Extracted records
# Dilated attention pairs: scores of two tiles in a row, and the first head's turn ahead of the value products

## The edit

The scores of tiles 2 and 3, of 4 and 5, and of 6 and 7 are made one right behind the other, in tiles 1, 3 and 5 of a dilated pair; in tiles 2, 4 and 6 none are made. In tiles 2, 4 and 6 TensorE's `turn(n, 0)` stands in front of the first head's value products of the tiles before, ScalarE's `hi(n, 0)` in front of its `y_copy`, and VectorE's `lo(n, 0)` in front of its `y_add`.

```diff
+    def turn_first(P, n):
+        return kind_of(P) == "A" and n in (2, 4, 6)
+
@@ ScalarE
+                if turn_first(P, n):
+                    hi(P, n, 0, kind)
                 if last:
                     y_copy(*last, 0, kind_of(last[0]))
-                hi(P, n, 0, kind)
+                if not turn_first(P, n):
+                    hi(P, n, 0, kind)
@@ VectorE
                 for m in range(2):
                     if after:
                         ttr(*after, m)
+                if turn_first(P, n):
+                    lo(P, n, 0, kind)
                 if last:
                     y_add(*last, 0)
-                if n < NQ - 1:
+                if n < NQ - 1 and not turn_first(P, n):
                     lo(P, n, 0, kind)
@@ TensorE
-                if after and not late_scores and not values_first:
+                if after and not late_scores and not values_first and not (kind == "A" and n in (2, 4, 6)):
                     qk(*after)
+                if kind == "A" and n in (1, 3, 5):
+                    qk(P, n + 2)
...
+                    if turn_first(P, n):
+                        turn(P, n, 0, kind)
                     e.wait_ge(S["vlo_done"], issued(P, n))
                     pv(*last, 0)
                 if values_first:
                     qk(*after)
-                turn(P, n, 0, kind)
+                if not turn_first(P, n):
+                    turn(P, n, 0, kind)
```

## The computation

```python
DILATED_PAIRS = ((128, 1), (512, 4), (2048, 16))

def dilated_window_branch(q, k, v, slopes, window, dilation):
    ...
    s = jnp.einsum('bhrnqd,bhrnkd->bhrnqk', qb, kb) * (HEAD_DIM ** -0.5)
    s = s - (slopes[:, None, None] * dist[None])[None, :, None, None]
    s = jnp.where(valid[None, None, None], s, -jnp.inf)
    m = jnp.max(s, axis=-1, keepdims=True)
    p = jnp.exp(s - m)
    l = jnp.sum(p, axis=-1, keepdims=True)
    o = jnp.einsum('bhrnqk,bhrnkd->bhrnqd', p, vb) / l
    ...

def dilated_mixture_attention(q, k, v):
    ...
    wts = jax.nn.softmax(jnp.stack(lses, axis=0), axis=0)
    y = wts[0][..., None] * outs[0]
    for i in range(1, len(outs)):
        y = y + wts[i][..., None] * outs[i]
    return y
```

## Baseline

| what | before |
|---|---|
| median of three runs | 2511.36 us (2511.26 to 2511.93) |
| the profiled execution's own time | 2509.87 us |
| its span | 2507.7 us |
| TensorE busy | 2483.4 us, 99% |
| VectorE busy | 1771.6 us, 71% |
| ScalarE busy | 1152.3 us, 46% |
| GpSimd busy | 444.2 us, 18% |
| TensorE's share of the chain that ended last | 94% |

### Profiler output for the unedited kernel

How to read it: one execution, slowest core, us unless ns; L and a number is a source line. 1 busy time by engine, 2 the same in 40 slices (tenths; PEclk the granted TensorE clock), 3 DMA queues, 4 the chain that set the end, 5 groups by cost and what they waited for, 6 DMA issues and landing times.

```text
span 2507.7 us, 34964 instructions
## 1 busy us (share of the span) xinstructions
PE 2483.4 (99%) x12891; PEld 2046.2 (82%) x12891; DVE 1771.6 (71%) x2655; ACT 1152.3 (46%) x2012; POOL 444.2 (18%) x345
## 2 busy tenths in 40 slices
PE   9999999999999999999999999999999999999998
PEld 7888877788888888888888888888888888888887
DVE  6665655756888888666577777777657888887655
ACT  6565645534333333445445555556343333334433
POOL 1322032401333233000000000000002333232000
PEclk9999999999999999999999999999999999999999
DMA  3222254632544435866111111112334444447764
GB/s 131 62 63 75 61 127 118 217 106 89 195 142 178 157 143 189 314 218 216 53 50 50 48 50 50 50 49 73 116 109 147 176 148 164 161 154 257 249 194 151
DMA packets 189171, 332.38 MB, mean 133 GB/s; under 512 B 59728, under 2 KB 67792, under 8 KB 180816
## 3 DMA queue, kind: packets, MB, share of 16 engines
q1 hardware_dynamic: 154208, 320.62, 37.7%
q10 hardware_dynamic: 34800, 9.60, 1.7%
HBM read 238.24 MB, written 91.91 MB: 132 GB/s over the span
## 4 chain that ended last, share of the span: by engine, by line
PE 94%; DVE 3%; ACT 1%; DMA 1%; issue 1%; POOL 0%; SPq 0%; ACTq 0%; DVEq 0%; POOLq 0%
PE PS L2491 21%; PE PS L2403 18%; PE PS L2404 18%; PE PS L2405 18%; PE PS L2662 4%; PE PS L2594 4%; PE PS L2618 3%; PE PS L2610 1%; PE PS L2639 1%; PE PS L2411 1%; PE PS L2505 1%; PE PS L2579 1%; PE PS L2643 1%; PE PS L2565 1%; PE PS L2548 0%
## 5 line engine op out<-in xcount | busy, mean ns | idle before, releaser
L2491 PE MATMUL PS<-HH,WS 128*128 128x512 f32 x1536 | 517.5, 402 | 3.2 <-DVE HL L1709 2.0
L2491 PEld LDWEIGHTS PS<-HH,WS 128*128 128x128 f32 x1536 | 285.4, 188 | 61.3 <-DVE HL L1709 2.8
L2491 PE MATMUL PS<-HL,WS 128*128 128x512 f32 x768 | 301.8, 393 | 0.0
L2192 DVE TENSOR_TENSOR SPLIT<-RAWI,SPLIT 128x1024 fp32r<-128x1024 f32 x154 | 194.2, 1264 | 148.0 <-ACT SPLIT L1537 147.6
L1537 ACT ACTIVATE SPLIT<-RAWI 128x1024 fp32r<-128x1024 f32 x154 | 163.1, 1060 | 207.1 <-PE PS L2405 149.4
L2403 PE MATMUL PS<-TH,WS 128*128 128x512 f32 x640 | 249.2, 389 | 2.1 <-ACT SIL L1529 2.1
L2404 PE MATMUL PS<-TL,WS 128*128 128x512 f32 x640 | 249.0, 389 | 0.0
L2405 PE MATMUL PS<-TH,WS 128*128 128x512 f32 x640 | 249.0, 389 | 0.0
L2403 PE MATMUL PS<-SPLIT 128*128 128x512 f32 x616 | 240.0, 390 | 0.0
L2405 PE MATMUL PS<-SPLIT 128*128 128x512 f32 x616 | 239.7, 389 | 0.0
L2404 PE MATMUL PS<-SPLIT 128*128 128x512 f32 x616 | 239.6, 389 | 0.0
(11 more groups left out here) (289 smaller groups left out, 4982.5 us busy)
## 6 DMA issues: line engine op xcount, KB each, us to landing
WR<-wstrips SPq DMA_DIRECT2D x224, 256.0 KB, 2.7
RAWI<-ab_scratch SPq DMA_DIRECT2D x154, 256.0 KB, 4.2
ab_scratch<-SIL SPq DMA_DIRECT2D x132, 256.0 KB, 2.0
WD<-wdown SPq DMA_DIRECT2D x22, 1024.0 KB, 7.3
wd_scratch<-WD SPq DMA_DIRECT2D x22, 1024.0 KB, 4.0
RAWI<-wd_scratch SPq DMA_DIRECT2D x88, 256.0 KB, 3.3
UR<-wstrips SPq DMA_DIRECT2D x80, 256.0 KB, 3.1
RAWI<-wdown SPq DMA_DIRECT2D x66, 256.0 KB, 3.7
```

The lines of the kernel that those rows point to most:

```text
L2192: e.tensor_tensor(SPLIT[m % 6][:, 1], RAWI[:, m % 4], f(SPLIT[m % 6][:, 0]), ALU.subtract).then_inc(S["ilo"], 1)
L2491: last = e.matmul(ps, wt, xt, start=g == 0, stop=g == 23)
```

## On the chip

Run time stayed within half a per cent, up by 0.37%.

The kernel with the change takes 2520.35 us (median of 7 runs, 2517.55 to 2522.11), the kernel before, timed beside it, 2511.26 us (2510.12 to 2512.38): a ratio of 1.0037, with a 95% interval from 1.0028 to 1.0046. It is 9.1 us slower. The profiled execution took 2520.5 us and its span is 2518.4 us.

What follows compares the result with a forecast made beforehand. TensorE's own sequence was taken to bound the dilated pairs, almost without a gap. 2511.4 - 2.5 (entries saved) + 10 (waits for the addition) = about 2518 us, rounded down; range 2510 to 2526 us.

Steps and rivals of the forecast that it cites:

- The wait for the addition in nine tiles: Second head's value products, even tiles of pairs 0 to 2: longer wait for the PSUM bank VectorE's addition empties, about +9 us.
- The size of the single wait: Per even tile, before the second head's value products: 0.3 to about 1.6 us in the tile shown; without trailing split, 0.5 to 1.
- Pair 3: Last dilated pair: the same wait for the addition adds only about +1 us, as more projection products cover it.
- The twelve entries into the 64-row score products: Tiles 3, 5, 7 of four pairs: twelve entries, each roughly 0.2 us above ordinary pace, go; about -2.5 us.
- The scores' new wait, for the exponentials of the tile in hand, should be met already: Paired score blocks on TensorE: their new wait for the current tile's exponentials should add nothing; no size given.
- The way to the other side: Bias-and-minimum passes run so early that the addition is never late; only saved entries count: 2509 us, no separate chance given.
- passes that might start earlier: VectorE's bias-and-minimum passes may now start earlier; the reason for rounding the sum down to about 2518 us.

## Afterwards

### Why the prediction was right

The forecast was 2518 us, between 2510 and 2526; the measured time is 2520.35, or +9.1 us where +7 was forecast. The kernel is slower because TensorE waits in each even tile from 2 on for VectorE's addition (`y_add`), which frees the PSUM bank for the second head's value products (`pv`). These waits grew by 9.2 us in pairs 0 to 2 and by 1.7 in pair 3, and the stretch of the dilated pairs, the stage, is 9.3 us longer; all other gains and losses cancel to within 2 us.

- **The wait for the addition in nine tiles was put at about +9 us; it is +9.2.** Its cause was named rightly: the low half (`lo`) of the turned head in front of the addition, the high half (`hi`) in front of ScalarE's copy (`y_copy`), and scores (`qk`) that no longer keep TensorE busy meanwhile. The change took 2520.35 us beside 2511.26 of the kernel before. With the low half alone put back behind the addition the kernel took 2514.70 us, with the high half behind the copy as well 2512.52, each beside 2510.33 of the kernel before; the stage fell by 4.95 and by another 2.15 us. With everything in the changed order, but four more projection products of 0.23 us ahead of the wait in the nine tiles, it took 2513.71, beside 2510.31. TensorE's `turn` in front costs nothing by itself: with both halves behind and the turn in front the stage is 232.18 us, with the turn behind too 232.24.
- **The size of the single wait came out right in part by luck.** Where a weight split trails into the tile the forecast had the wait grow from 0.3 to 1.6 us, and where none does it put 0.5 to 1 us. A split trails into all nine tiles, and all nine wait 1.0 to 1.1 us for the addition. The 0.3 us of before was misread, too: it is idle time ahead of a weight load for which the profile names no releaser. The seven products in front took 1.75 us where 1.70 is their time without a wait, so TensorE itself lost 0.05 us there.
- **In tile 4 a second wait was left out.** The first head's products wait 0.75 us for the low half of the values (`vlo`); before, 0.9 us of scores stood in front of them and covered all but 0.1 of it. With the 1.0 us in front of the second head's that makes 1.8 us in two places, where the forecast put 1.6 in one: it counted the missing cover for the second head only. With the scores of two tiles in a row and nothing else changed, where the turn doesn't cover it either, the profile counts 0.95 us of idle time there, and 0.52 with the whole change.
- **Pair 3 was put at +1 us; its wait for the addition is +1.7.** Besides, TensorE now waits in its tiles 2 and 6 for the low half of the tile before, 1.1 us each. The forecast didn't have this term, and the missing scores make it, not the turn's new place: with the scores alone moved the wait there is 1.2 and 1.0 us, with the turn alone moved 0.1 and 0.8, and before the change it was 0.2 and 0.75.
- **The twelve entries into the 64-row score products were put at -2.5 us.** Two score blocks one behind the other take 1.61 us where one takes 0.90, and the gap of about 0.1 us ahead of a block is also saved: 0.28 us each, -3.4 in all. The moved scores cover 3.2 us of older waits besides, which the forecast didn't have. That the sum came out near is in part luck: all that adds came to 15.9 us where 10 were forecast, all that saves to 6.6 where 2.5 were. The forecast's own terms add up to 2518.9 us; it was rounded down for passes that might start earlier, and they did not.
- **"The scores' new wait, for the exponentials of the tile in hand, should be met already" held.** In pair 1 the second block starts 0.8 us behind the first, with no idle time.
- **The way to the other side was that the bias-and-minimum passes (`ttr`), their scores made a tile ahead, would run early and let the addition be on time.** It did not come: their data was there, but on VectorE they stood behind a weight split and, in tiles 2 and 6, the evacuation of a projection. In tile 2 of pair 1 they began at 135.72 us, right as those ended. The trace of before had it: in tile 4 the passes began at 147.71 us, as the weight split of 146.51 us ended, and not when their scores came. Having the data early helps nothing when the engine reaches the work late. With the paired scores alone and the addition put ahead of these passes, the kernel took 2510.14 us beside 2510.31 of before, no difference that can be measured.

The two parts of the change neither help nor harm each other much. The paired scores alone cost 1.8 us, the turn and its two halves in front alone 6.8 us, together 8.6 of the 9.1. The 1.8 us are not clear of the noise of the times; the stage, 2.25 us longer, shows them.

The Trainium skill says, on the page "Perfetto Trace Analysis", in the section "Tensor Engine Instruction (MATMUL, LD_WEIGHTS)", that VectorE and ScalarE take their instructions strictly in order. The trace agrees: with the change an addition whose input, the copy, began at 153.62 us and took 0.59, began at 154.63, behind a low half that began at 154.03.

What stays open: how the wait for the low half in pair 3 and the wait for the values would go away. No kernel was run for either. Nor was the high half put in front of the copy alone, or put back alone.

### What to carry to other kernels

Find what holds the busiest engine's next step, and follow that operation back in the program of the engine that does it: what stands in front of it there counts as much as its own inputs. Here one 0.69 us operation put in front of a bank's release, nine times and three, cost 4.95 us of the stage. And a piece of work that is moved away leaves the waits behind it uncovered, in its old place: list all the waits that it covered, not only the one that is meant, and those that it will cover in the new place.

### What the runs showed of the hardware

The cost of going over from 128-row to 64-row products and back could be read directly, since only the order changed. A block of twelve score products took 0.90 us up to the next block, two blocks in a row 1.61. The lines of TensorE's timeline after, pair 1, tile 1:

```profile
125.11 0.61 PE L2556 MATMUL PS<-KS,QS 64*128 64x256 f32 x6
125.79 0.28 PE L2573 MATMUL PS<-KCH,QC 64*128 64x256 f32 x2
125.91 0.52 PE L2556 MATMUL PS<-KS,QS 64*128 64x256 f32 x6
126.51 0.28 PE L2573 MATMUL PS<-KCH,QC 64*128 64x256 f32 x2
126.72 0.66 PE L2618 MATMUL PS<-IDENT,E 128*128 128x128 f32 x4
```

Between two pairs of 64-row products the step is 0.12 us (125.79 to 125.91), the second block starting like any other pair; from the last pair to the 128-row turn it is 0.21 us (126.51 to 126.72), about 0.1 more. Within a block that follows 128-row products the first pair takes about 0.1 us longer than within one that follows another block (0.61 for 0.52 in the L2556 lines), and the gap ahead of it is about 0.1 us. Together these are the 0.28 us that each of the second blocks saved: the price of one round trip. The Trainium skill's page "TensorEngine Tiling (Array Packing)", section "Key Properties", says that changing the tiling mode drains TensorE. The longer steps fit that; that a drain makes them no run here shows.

» What is being asked:
All lines in the records with the string "already" should be copied out.

» The completed task:
- The scores' new wait, for the exponentials of the tile in hand, should be met already: Paired score blocks on TensorE: their new wait for the current tile's exponentials should add nothing; no size given.
- **"The scores' new wait, for the exponentials of the tile in hand, should be met already" held.** In pair 1 the second block starts 0.8 us behind the first, with no idle time.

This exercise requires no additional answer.